A stretch of the entries below is to be set down exactly, running from the line with "## The check" through the line with "## The review, before the run", both included, and no other line.
Start of Data provided
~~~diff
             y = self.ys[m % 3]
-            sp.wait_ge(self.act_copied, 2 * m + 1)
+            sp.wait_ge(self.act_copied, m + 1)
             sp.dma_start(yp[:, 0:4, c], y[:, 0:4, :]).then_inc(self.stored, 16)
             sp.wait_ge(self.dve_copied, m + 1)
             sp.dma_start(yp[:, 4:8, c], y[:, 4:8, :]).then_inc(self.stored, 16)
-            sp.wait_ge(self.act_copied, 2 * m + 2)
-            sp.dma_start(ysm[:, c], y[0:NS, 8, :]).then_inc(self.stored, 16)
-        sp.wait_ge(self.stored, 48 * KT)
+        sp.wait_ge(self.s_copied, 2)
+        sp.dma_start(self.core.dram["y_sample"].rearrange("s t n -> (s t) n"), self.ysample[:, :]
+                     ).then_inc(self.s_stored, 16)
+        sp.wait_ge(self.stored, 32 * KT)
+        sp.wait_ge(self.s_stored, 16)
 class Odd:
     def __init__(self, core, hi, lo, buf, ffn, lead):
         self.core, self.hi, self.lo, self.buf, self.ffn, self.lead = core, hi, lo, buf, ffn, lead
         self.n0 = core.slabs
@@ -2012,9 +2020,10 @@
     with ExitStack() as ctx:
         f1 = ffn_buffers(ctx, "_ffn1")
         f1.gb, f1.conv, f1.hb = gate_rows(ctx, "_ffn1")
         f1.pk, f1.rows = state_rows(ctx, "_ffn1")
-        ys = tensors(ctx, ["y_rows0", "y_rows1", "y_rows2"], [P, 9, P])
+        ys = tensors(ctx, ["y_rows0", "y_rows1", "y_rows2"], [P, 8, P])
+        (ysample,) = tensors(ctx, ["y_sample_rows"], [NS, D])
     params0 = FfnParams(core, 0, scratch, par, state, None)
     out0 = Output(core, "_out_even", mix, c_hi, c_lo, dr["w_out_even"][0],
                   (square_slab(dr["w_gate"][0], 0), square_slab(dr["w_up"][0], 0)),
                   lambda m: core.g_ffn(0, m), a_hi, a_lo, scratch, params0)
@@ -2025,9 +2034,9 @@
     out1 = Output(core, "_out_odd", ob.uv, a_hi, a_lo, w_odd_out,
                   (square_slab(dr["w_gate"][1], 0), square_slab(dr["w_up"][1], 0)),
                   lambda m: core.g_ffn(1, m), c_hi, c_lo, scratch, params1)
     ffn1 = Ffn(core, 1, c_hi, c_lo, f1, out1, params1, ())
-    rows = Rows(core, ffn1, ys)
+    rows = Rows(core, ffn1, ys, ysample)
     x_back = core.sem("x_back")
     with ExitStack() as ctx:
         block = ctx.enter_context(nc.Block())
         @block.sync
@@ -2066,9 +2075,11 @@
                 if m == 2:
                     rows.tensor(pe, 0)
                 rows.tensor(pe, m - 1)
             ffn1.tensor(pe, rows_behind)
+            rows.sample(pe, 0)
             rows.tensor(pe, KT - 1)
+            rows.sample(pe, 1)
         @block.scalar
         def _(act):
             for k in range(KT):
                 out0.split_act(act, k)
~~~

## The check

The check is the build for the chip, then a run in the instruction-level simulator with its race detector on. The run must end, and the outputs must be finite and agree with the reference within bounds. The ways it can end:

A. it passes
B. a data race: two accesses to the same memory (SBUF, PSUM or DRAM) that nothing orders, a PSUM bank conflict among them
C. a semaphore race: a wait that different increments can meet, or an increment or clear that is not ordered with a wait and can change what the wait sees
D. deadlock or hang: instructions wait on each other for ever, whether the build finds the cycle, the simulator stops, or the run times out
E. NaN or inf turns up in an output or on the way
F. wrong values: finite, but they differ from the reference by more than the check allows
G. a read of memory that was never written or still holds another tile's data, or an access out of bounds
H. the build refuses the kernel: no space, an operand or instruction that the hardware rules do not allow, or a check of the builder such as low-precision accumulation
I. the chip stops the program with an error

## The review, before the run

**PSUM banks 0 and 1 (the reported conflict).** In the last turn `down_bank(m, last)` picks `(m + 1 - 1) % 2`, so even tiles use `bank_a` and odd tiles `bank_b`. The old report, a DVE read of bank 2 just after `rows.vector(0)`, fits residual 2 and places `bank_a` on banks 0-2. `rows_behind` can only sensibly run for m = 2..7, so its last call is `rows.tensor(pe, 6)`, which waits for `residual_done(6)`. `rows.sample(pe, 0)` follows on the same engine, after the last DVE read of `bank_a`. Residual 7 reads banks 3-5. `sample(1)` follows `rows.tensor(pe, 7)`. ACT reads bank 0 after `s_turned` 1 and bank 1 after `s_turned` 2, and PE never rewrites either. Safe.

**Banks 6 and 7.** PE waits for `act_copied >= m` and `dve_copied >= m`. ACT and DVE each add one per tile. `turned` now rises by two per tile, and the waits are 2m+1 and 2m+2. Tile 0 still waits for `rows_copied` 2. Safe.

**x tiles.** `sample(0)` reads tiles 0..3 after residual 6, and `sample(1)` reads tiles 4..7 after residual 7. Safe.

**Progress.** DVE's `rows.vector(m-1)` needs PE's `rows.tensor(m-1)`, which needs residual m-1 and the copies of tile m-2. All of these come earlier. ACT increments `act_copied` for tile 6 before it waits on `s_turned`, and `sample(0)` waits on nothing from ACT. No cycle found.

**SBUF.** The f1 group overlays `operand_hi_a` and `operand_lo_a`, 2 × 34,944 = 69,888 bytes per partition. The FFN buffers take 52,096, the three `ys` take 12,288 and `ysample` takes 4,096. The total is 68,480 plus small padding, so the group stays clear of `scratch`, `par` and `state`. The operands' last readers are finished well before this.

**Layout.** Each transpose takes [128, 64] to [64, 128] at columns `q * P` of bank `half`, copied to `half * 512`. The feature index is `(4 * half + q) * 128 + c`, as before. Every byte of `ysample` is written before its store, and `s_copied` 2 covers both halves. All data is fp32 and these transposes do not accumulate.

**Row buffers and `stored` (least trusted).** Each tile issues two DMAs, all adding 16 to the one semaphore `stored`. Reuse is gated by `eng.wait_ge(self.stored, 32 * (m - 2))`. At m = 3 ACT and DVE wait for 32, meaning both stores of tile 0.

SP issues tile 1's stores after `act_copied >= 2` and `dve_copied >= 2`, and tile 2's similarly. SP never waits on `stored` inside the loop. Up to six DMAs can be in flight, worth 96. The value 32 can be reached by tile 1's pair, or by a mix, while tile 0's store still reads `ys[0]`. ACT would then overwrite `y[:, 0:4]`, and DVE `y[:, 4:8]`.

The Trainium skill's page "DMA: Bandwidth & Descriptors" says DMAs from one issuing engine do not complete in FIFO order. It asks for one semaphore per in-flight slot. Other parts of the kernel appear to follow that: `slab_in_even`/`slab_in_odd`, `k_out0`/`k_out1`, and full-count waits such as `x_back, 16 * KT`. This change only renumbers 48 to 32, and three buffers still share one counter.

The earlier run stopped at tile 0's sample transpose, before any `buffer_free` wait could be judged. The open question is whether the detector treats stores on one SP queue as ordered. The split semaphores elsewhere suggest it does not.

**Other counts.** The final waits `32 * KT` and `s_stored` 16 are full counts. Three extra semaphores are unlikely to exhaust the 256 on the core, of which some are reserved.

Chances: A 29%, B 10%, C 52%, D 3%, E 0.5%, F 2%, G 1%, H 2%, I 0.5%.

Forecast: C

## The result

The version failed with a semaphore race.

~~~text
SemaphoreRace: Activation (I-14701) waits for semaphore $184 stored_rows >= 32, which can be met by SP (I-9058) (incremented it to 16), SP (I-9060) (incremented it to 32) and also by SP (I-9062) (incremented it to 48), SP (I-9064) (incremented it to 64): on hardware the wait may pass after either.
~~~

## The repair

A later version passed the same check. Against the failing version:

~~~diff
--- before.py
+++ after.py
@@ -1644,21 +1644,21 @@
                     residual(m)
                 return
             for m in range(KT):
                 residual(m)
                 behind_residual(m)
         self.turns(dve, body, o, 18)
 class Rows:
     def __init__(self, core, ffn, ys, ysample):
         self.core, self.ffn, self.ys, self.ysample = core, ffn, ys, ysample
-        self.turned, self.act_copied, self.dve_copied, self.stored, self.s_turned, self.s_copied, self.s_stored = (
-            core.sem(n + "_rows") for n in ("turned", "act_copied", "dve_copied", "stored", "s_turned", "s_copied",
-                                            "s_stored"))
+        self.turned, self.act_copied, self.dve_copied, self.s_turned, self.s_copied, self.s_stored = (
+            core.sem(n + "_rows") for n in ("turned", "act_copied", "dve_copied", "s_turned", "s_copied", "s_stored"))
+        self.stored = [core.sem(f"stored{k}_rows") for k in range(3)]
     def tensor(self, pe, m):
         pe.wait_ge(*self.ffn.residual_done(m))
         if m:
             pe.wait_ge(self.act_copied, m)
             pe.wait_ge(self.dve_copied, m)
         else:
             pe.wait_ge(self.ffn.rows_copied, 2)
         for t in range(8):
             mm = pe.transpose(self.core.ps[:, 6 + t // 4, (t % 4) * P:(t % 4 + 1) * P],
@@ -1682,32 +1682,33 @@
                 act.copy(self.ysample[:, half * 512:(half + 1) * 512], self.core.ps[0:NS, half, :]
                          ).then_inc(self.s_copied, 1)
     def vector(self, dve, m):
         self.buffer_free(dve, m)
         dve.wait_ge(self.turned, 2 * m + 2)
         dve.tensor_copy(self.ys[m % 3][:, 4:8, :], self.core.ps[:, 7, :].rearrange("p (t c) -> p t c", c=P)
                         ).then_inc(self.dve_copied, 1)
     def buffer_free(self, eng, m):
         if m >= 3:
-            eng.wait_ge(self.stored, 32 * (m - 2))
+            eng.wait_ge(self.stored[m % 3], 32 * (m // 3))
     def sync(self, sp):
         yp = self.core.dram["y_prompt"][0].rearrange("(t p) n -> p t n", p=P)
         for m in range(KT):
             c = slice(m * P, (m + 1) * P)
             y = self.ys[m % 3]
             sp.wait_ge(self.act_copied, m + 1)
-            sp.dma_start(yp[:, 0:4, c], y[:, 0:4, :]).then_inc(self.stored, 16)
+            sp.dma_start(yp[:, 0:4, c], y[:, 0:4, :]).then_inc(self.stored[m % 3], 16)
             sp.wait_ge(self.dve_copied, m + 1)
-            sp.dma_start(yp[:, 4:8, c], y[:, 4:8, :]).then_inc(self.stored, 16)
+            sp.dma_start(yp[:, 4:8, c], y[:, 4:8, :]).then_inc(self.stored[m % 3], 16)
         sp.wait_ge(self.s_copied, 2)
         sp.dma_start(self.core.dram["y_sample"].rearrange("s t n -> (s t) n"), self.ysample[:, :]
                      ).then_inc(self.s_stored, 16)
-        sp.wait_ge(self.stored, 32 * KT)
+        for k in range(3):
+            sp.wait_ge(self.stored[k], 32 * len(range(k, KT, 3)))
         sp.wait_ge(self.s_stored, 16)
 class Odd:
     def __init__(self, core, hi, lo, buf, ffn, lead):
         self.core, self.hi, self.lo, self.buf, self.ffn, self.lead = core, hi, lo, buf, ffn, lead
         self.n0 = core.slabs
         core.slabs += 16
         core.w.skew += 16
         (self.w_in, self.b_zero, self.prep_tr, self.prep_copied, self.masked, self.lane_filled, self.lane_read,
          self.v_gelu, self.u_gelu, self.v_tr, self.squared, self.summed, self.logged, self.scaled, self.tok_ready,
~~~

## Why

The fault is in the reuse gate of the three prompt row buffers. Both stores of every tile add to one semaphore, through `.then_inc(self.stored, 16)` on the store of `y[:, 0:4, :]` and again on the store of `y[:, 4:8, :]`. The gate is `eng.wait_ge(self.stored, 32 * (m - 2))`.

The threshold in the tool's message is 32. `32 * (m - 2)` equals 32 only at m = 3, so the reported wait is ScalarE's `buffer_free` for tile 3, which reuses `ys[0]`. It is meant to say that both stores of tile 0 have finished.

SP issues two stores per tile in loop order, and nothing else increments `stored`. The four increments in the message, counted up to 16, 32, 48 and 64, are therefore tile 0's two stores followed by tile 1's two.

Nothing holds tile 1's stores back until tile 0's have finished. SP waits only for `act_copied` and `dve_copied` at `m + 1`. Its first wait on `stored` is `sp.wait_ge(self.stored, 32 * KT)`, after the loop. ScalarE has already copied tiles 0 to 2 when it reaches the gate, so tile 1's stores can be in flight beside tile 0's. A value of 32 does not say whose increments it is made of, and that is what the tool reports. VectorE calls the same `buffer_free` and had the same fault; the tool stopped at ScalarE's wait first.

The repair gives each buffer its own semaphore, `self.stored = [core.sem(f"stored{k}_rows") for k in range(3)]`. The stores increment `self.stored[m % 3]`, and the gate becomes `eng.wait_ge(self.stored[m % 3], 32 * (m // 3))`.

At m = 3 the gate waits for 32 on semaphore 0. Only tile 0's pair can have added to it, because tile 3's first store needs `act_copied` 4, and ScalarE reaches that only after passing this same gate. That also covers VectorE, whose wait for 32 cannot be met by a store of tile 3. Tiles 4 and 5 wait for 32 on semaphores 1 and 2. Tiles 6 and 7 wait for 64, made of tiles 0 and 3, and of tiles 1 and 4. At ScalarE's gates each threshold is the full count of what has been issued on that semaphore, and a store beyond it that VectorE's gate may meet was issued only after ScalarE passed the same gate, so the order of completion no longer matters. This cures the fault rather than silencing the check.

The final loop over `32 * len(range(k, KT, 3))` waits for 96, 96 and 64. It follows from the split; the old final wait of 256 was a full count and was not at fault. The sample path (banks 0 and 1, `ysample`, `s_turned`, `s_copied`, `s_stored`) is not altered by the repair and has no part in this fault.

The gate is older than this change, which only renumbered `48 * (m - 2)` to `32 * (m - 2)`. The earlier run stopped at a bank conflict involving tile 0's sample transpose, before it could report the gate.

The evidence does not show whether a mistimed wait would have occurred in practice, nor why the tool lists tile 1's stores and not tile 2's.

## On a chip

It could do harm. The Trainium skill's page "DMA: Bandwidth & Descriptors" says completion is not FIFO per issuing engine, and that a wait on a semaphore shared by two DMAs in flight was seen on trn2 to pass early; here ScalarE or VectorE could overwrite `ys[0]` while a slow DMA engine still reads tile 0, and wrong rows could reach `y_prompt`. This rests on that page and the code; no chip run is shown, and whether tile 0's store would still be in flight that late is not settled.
End of Data provided
▶ Solution to the problem:
## The check

The check is the build for the chip, then a run in the instruction-level simulator with its race detector on. The run must end, and the outputs must be finite and agree with the reference within bounds. The ways it can end:

A. it passes
B. a data race: two accesses to the same memory (SBUF, PSUM or DRAM) that nothing orders, a PSUM bank conflict among them
C. a semaphore race: a wait that different increments can meet, or an increment or clear that is not ordered with a wait and can change what the wait sees
D. deadlock or hang: instructions wait on each other for ever, whether the build finds the cycle, the simulator stops, or the run times out
E. NaN or inf turns up in an output or on the way
F. wrong values: finite, but they differ from the reference by more than the check allows
G. a read of memory that was never written or still holds another tile's data, or an access out of bounds
H. the build refuses the kernel: no space, an operand or instruction that the hardware rules do not allow, or a check of the builder such as low-precision accumulation
I. the chip stops the program with an error

## The review, before the run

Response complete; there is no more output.